Collection entries:
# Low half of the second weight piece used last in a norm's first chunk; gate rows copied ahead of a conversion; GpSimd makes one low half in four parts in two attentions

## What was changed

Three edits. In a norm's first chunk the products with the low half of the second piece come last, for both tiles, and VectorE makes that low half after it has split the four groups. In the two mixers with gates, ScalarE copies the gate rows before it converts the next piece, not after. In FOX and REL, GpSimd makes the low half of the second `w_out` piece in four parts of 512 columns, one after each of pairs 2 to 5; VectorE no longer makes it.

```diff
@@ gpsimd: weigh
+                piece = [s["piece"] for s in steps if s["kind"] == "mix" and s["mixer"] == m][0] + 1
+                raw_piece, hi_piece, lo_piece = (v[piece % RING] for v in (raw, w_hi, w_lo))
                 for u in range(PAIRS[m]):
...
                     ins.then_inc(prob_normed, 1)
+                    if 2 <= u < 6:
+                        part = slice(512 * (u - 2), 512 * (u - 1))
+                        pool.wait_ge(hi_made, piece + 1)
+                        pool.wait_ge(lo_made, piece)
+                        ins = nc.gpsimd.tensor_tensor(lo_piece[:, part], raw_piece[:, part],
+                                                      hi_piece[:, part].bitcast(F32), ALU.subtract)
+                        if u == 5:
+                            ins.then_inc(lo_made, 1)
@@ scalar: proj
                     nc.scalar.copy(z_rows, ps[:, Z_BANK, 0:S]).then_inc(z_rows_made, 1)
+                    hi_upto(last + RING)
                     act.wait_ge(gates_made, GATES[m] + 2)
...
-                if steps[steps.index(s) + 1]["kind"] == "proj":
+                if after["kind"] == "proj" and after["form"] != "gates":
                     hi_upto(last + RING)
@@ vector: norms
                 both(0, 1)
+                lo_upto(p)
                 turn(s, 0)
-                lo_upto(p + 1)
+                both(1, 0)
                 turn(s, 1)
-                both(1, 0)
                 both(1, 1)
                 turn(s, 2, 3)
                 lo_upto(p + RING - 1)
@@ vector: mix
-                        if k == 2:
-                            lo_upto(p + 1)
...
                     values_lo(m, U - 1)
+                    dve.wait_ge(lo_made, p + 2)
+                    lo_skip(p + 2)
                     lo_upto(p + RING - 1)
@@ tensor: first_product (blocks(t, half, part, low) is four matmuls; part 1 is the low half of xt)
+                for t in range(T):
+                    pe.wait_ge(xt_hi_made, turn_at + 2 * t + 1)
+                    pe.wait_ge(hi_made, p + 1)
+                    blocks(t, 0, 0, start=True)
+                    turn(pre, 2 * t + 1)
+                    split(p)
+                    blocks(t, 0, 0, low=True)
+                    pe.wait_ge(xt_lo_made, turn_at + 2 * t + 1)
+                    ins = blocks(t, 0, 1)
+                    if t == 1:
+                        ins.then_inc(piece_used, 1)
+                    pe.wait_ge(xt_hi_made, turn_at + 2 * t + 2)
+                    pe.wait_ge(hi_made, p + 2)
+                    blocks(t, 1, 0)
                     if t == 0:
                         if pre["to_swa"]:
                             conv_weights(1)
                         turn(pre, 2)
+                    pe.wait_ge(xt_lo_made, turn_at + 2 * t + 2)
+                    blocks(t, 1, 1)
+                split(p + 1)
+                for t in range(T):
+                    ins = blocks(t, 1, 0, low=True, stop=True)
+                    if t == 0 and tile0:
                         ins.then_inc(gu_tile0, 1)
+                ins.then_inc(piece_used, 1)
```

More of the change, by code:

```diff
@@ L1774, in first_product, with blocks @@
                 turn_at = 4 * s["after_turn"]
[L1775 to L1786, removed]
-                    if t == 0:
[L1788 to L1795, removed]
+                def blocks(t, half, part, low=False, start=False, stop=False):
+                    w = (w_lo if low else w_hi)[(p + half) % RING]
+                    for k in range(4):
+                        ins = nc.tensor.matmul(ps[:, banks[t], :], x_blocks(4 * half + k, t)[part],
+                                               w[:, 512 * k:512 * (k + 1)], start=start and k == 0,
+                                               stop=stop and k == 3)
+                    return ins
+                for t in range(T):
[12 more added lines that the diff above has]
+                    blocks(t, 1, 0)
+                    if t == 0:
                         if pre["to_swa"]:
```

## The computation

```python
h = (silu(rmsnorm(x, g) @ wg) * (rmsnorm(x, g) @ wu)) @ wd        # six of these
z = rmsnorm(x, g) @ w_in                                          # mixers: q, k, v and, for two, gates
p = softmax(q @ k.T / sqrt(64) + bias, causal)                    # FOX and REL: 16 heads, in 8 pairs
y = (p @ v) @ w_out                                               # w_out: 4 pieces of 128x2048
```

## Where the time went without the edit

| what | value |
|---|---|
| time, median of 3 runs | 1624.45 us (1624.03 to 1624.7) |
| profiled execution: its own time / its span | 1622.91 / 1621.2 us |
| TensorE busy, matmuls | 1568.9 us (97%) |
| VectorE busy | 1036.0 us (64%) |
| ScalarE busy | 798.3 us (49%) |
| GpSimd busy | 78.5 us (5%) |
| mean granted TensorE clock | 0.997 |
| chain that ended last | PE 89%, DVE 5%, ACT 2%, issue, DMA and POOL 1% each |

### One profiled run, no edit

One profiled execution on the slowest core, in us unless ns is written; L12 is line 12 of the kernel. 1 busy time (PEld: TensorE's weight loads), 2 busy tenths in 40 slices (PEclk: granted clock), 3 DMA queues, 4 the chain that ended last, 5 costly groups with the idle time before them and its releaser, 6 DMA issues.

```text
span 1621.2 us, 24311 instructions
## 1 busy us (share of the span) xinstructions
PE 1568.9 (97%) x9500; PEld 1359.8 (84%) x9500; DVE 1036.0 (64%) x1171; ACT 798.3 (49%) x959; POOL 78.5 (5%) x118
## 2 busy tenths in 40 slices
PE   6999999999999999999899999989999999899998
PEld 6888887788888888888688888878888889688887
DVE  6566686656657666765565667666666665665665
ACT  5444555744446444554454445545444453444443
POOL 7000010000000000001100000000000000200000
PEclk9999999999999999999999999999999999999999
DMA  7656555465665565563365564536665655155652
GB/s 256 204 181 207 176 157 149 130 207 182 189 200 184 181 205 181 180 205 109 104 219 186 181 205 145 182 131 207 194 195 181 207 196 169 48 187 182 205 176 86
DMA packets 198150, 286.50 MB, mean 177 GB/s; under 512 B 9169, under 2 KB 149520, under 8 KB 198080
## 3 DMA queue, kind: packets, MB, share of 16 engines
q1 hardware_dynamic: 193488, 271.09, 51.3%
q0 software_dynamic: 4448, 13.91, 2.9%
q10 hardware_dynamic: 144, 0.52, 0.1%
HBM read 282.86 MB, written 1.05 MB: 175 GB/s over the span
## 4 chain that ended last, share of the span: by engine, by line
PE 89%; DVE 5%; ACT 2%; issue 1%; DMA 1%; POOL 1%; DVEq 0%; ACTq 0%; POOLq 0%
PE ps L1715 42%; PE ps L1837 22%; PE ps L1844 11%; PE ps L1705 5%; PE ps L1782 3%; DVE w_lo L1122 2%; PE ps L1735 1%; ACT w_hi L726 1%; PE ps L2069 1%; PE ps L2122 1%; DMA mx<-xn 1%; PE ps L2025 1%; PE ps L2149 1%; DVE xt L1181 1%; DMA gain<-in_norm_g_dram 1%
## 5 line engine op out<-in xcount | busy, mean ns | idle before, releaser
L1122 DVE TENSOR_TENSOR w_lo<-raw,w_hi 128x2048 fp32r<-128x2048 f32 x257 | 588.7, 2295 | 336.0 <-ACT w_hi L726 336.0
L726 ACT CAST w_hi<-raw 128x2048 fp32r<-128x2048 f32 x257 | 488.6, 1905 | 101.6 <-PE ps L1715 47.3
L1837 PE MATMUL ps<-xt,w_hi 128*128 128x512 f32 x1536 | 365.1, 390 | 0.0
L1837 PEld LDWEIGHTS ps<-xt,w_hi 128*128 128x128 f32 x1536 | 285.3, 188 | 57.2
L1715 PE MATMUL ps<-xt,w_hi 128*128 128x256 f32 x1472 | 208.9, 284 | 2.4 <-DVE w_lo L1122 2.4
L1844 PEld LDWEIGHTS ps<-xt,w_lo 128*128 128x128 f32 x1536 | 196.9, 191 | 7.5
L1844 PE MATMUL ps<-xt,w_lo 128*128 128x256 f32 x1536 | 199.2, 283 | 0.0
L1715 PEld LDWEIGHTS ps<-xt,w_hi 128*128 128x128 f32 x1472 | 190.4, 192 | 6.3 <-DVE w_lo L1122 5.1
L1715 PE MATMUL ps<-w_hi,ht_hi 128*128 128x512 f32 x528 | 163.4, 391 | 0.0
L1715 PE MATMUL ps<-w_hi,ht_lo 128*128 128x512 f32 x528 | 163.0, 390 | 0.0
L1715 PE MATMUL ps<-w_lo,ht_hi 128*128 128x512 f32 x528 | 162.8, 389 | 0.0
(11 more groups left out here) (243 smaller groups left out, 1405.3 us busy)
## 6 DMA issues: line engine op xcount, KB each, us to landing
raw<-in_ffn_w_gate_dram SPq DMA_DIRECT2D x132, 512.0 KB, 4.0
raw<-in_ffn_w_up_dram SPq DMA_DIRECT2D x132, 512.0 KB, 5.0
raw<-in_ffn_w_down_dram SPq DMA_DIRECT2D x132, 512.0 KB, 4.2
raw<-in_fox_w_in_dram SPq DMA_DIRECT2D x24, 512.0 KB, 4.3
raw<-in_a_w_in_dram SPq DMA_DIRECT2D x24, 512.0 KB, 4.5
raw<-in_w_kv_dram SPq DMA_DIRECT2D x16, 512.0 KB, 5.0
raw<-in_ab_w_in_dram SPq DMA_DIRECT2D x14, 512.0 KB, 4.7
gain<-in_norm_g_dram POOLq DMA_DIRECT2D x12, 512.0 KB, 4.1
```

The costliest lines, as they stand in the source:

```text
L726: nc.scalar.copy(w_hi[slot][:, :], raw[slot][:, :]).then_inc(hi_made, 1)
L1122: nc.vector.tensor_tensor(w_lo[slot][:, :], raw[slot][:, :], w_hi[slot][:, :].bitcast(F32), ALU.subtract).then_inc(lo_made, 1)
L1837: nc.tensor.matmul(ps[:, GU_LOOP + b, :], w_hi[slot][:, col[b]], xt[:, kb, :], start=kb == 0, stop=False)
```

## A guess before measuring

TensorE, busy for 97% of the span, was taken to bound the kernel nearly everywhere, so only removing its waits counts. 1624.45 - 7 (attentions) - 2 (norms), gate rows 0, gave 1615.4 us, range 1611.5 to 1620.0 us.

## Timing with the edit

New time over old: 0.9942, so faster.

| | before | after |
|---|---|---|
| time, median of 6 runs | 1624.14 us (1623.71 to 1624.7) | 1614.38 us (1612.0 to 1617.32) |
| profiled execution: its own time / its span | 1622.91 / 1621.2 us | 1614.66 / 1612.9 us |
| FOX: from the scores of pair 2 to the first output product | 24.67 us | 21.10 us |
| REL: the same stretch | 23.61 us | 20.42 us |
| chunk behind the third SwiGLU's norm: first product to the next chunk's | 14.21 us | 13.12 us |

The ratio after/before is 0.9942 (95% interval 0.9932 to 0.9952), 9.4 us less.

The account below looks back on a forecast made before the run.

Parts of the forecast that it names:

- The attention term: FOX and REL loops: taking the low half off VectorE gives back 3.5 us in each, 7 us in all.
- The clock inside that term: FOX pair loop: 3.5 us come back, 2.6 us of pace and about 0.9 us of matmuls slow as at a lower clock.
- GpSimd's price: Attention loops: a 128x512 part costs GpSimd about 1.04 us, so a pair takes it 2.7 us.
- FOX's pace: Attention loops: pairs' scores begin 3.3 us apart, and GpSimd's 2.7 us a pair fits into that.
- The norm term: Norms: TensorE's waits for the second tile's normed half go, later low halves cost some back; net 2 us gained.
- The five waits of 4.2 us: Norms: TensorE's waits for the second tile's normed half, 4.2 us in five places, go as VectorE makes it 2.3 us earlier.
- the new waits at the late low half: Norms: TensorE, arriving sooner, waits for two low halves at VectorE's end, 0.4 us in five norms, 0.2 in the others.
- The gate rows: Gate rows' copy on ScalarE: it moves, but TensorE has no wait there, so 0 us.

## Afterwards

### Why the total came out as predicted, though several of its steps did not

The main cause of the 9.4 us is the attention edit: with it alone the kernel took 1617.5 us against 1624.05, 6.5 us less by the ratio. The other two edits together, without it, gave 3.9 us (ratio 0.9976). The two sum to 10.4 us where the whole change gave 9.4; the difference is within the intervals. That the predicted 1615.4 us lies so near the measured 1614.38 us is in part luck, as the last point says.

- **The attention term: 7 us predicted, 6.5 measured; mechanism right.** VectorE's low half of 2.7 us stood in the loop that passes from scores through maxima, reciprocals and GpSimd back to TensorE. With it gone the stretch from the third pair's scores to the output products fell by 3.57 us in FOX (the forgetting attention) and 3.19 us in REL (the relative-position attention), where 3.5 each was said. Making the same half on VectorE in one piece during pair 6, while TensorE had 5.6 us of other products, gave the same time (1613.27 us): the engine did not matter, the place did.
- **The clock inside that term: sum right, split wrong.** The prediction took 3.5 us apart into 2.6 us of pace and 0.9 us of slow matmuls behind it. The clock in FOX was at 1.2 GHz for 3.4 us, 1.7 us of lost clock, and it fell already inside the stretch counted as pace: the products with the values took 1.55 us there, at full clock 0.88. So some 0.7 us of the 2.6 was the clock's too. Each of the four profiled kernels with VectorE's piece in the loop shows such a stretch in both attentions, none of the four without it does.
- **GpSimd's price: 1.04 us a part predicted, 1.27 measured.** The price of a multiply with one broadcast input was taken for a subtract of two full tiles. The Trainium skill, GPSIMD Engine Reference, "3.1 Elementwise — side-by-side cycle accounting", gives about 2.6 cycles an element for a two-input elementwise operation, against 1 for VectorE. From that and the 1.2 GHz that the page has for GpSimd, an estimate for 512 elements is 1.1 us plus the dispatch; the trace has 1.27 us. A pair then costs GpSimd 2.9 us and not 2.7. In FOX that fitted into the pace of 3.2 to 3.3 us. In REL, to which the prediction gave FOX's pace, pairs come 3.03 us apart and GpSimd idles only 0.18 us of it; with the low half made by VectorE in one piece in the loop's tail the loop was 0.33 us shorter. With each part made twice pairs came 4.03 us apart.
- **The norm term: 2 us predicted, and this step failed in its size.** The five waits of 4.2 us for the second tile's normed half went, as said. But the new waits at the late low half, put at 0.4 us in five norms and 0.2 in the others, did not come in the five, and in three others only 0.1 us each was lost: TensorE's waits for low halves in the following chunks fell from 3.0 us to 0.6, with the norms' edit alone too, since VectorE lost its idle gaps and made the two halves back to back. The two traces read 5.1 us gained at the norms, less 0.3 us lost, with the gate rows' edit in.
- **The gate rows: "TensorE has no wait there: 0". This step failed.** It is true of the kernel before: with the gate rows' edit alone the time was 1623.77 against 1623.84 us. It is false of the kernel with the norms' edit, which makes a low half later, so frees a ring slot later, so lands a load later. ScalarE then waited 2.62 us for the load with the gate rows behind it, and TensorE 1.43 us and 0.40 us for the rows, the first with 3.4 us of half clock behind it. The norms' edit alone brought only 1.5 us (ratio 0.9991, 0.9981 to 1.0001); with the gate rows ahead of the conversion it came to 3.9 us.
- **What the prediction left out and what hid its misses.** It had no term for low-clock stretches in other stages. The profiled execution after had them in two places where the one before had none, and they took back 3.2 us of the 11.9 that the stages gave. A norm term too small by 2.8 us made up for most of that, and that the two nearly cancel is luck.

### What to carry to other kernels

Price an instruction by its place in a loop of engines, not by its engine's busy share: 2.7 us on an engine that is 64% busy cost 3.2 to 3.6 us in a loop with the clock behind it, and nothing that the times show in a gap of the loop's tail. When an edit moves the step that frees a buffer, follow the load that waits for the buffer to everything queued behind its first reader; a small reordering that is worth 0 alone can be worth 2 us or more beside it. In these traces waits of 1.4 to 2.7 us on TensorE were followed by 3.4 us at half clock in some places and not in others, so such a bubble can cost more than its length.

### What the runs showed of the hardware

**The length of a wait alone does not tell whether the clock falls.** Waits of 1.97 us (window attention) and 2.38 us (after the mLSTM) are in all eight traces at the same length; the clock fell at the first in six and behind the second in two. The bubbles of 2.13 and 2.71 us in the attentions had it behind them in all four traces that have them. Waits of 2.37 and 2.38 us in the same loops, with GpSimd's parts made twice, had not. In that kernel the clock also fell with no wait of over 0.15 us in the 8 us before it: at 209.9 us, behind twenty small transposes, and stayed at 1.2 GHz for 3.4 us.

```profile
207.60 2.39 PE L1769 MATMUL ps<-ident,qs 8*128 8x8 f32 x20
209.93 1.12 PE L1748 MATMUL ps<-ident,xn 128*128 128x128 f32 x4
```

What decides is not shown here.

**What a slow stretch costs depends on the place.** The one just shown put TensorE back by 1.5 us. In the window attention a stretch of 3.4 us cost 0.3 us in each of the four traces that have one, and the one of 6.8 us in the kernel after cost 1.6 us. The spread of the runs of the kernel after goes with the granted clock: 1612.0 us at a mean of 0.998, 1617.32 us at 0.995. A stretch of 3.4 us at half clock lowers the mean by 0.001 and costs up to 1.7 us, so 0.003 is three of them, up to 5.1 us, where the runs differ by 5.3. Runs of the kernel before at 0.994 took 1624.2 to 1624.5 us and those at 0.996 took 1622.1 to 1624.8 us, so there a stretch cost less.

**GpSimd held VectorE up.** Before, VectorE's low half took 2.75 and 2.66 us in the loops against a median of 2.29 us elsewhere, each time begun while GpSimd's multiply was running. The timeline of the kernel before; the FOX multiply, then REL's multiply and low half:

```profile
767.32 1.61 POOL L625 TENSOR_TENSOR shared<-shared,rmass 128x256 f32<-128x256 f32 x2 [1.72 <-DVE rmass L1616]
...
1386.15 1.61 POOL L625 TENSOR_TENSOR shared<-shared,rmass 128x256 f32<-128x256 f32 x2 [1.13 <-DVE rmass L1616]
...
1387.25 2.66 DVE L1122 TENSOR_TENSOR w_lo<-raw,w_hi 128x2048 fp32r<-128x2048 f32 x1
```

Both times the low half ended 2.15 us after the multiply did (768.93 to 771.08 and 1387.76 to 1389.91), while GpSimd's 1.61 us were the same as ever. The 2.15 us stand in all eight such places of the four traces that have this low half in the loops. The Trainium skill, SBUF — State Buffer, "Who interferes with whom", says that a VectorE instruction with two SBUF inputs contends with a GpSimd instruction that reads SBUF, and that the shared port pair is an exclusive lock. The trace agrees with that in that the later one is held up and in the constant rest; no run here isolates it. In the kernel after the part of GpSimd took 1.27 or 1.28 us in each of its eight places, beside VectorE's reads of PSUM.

Exercise: Across the data above, count the lines that include the word "slices", and respond with the number alone.

Solution: 2